Transcribe the entries in full, keeping each word as it is.

%%

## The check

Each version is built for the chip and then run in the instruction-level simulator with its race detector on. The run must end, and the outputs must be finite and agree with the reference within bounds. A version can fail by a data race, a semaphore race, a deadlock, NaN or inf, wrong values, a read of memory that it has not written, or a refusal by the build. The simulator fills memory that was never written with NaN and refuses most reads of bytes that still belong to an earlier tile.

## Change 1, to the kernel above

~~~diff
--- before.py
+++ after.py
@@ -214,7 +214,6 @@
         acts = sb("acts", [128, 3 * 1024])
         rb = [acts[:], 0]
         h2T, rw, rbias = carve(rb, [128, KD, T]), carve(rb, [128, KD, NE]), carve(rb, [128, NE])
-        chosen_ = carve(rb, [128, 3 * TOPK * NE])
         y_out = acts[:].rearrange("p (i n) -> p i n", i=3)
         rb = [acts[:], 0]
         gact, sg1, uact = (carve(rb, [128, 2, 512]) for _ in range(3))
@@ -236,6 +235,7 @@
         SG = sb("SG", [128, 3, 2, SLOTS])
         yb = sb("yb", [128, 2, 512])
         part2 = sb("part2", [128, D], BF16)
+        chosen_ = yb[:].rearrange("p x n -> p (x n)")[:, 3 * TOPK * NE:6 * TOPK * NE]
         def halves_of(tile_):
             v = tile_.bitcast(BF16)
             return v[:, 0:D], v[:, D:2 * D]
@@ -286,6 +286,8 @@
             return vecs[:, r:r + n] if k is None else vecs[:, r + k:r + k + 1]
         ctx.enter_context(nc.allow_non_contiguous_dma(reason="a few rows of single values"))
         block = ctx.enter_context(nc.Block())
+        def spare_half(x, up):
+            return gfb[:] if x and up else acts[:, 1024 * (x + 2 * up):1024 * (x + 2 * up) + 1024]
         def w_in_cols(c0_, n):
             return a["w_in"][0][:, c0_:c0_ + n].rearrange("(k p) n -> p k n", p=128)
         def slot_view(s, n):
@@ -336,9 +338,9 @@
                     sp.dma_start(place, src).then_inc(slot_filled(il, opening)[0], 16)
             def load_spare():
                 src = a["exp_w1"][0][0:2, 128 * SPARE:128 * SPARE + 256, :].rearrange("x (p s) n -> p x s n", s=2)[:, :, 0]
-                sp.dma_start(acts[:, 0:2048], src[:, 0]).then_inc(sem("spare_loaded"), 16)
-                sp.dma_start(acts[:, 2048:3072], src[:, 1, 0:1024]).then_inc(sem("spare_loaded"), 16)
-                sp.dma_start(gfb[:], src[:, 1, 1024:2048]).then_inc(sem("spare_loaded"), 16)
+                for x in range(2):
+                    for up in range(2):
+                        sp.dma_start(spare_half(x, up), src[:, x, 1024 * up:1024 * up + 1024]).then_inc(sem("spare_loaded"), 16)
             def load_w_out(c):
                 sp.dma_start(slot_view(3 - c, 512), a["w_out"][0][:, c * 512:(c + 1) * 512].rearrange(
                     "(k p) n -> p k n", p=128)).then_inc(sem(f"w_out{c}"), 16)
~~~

%%

SOLUTION FOR THIS TASK:
## The check

Each version is built for the chip and then run in the instruction-level simulator with its race detector on. The run must end, and the outputs must be finite and agree with the reference within bounds. A version can fail by a data race, a semaphore race, a deadlock, NaN or inf, wrong values, a read of memory that it has not written, or a refusal by the build. The simulator fills memory that was never written with NaN and refuses most reads of bytes that still belong to an earlier tile.

## Change 1, to the kernel above

~~~diff
--- before.py
+++ after.py
@@ -214,7 +214,6 @@
         acts = sb("acts", [128, 3 * 1024])
         rb = [acts[:], 0]
         h2T, rw, rbias = carve(rb, [128, KD, T]), carve(rb, [128, KD, NE]), carve(rb, [128, NE])
-        chosen_ = carve(rb, [128, 3 * TOPK * NE])
         y_out = acts[:].rearrange("p (i n) -> p i n", i=3)
         rb = [acts[:], 0]
         gact, sg1, uact = (carve(rb, [128, 2, 512]) for _ in range(3))
@@ -236,6 +235,7 @@
         SG = sb("SG", [128, 3, 2, SLOTS])
         yb = sb("yb", [128, 2, 512])
         part2 = sb("part2", [128, D], BF16)
+        chosen_ = yb[:].rearrange("p x n -> p (x n)")[:, 3 * TOPK * NE:6 * TOPK * NE]
         def halves_of(tile_):
             v = tile_.bitcast(BF16)
             return v[:, 0:D], v[:, D:2 * D]
@@ -286,6 +286,8 @@
             return vecs[:, r:r + n] if k is None else vecs[:, r + k:r + k + 1]
         ctx.enter_context(nc.allow_non_contiguous_dma(reason="a few rows of single values"))
         block = ctx.enter_context(nc.Block())
+        def spare_half(x, up):
+            return gfb[:] if x and up else acts[:, 1024 * (x + 2 * up):1024 * (x + 2 * up) + 1024]
         def w_in_cols(c0_, n):
             return a["w_in"][0][:, c0_:c0_ + n].rearrange("(k p) n -> p k n", p=128)
         def slot_view(s, n):
@@ -336,9 +338,9 @@
                     sp.dma_start(place, src).then_inc(slot_filled(il, opening)[0], 16)
             def load_spare():
                 src = a["exp_w1"][0][0:2, 128 * SPARE:128 * SPARE + 256, :].rearrange("x (p s) n -> p x s n", s=2)[:, :, 0]
-                sp.dma_start(acts[:, 0:2048], src[:, 0]).then_inc(sem("spare_loaded"), 16)
-                sp.dma_start(acts[:, 2048:3072], src[:, 1, 0:1024]).then_inc(sem("spare_loaded"), 16)
-                sp.dma_start(gfb[:], src[:, 1, 1024:2048]).then_inc(sem("spare_loaded"), 16)
+                for x in range(2):
+                    for up in range(2):
+                        sp.dma_start(spare_half(x, up), src[:, x, 1024 * up:1024 * up + 1024]).then_inc(sem("spare_loaded"), 16)
             def load_w_out(c):
                 sp.dma_start(slot_view(3 - c, 512), a["w_out"][0][:, c * 512:(c + 1) * 512].rearrange(
                     "(k p) n -> p k n", p=128)).then_inc(sem(f"w_out{c}"), 16)
~~~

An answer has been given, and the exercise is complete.